## RAW DATA
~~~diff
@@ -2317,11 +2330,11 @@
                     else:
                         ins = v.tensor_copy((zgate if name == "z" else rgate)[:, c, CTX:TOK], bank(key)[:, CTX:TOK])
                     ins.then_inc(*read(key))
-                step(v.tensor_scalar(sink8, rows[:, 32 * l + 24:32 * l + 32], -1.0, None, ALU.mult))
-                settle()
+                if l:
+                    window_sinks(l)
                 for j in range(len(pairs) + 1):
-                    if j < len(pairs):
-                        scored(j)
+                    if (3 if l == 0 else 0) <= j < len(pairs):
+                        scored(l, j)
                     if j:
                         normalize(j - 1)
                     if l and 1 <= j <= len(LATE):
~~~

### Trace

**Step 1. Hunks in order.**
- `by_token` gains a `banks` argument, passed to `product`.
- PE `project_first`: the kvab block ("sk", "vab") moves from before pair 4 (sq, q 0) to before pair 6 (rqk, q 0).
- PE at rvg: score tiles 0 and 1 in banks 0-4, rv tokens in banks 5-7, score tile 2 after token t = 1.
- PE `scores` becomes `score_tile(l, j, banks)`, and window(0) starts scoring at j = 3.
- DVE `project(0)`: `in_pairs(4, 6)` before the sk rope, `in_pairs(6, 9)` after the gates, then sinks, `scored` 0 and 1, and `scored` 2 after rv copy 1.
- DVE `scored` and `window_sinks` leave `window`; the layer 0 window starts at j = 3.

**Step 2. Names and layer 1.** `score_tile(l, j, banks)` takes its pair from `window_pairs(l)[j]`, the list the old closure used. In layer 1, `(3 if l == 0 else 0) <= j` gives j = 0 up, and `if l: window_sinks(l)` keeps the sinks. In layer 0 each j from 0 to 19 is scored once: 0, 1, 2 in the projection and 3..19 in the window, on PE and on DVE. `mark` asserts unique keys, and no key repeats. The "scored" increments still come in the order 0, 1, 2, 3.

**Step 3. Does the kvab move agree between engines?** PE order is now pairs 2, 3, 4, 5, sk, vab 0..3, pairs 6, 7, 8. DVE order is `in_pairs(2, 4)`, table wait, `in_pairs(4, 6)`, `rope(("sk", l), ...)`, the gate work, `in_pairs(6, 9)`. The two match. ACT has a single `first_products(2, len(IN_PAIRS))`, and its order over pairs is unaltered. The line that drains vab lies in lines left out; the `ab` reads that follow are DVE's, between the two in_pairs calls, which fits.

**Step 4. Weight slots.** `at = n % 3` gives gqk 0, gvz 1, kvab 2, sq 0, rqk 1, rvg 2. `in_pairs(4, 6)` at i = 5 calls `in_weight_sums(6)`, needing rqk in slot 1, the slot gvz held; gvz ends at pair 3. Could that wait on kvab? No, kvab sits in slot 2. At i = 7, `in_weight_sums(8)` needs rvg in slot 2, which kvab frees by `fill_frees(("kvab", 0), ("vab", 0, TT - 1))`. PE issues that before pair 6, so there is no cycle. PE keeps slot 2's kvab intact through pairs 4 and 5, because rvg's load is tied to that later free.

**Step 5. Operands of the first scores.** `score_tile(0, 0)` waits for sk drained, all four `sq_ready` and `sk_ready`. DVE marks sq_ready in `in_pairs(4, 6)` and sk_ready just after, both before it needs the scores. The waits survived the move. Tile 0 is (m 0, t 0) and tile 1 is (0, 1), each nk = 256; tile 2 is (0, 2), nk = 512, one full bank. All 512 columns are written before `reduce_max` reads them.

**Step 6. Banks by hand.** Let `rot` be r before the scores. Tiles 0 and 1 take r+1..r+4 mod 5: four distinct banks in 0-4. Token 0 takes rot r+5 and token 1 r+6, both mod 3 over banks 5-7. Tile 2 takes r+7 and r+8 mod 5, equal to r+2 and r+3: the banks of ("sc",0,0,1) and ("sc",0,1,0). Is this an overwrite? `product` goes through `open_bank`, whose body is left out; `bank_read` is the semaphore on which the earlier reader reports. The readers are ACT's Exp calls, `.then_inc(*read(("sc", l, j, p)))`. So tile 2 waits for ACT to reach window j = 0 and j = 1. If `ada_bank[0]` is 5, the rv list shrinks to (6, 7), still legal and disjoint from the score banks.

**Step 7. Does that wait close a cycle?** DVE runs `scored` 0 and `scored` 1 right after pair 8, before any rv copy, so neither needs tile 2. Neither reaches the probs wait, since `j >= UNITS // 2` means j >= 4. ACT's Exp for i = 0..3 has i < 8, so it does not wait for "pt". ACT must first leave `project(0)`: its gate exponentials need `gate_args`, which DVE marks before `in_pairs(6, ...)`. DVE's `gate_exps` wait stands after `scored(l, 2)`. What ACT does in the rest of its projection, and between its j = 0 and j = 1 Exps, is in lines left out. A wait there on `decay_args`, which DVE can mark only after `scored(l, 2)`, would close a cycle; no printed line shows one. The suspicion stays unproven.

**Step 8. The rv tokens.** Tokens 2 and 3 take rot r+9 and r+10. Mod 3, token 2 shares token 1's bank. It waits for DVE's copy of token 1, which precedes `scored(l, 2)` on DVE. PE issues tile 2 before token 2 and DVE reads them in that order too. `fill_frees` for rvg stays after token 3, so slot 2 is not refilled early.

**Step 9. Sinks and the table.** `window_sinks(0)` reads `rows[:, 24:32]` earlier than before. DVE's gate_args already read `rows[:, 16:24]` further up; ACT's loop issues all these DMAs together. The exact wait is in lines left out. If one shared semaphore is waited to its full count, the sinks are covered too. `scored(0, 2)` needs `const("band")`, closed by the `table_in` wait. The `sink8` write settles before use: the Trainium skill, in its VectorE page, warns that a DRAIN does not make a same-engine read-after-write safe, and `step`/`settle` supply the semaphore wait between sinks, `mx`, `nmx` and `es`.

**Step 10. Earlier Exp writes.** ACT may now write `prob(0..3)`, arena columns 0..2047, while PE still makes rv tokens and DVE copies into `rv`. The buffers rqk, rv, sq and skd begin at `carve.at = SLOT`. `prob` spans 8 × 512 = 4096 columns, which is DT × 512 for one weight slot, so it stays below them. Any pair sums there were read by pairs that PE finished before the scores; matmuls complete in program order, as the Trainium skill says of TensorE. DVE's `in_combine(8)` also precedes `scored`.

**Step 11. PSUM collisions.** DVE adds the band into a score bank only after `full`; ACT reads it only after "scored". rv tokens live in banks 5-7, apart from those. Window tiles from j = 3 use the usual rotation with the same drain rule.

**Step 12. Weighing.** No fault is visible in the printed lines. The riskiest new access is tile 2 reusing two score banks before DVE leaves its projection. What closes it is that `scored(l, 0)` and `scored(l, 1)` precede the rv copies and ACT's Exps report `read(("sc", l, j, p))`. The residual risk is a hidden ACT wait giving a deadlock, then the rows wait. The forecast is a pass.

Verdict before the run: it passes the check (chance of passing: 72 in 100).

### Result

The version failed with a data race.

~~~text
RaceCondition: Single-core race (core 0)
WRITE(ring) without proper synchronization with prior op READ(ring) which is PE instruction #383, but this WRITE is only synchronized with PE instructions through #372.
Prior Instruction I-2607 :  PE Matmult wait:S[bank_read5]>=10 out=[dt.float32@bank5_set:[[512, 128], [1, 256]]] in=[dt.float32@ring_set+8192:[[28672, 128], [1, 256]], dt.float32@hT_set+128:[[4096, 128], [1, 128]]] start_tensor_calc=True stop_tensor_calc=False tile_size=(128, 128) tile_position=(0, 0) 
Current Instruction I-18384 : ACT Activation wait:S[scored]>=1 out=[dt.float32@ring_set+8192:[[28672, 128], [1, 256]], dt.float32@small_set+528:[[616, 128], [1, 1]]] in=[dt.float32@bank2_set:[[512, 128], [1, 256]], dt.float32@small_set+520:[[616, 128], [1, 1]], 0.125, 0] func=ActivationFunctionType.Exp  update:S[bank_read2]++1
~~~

## INSTRUCTIONS FOR THE TASK
Looking at the entries above, can you reproduce exactly the lines from the one that holds "- PE at rvg: score" through the one that holds "scoring at j = 3.", and only those?

## EXERCISE OUTPUT
- PE at rvg: score tiles 0 and 1 in banks 0-4, rv tokens in banks 5-7, score tile 2 after token t = 1.
- PE `scores` becomes `score_tile(l, j, banks)`, and window(0) starts scoring at j = 3.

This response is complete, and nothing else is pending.